(Given data Opens)

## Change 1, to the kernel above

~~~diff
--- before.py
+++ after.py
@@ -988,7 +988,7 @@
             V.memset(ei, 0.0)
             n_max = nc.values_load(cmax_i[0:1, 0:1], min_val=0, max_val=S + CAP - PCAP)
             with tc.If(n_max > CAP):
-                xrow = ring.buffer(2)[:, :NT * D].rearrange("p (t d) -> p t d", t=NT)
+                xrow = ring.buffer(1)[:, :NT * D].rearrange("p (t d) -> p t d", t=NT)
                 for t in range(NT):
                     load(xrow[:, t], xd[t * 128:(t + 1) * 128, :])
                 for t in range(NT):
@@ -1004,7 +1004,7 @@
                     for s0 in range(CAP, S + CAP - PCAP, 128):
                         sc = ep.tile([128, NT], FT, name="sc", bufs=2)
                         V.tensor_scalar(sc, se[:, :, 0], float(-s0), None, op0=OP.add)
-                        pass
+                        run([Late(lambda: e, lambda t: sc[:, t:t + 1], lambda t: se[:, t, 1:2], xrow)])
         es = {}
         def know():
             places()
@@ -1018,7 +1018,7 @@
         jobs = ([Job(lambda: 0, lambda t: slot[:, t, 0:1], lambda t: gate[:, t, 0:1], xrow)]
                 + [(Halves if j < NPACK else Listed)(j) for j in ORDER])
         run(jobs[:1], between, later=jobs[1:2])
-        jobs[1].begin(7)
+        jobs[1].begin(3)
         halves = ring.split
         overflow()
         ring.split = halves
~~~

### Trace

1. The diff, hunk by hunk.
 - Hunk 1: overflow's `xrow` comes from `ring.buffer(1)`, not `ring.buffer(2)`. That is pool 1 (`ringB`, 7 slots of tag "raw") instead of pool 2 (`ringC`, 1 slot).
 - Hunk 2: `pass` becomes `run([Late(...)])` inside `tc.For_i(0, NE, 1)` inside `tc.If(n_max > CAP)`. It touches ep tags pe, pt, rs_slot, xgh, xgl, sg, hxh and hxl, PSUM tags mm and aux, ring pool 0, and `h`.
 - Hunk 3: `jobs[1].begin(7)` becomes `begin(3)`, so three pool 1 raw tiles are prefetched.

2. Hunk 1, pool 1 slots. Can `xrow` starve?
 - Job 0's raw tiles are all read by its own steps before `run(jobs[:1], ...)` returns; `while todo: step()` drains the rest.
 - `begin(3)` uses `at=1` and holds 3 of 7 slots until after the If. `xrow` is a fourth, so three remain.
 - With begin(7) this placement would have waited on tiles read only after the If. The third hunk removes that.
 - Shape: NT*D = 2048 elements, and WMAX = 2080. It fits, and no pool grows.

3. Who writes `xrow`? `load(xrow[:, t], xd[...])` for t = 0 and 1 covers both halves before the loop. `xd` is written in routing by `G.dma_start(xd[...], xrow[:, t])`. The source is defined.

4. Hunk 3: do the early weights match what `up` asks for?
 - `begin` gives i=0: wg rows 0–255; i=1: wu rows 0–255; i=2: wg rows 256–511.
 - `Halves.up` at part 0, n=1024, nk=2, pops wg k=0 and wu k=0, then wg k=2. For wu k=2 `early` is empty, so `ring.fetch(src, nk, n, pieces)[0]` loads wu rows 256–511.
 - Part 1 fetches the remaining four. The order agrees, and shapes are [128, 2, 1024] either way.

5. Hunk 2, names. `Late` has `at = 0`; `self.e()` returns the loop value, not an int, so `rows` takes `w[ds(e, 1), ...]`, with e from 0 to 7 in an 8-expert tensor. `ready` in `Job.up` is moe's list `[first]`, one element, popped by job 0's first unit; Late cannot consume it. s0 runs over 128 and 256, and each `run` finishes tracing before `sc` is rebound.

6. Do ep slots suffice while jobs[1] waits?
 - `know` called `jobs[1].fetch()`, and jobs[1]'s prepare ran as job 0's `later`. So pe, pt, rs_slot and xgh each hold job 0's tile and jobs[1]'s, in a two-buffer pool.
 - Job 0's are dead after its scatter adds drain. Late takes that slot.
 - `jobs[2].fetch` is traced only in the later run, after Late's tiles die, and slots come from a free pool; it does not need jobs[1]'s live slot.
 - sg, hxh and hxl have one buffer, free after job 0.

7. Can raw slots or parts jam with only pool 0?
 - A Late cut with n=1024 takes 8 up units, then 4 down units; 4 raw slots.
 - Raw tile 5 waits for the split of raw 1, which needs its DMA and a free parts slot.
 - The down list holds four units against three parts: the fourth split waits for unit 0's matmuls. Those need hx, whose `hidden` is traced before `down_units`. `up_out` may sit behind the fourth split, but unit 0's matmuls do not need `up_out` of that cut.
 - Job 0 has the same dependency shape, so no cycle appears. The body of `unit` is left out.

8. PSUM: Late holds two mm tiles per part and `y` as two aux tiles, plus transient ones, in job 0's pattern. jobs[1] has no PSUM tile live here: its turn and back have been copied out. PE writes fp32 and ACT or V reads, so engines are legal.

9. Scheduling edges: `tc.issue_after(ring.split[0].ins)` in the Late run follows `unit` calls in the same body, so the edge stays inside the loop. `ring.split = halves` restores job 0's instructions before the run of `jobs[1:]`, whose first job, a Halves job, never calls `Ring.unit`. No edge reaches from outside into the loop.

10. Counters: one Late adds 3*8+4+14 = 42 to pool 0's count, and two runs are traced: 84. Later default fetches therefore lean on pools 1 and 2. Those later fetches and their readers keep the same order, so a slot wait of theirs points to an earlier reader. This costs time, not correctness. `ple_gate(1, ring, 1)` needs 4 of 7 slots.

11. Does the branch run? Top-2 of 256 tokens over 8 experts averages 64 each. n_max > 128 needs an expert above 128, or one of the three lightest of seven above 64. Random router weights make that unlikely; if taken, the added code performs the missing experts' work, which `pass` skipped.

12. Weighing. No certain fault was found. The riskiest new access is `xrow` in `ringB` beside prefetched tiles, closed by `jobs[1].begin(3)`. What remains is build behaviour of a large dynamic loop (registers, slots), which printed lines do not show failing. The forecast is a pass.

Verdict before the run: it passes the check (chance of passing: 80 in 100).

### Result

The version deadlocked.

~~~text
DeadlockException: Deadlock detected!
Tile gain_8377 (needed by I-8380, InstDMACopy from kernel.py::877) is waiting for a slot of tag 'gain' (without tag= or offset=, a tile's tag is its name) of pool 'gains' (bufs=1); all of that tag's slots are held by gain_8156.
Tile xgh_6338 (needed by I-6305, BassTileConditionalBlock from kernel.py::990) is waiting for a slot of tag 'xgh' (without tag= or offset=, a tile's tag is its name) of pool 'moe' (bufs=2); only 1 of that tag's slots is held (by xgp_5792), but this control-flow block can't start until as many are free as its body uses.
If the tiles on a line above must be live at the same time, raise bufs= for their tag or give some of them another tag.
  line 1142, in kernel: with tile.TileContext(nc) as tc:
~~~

(Given data Closes)

**Assignment**
Lines from the start of the records through the one containing "ring.buffer(2)[:, :NT *" are what should be retyped, exactly and in full, both ends included.

**Result of the exercise**
## Change 1, to the kernel above

~~~diff
--- before.py
+++ after.py
@@ -988,7 +988,7 @@
             V.memset(ei, 0.0)
             n_max = nc.values_load(cmax_i[0:1, 0:1], min_val=0, max_val=S + CAP - PCAP)
             with tc.If(n_max > CAP):
-                xrow = ring.buffer(2)[:, :NT * D].rearrange("p (t d) -> p t d", t=NT)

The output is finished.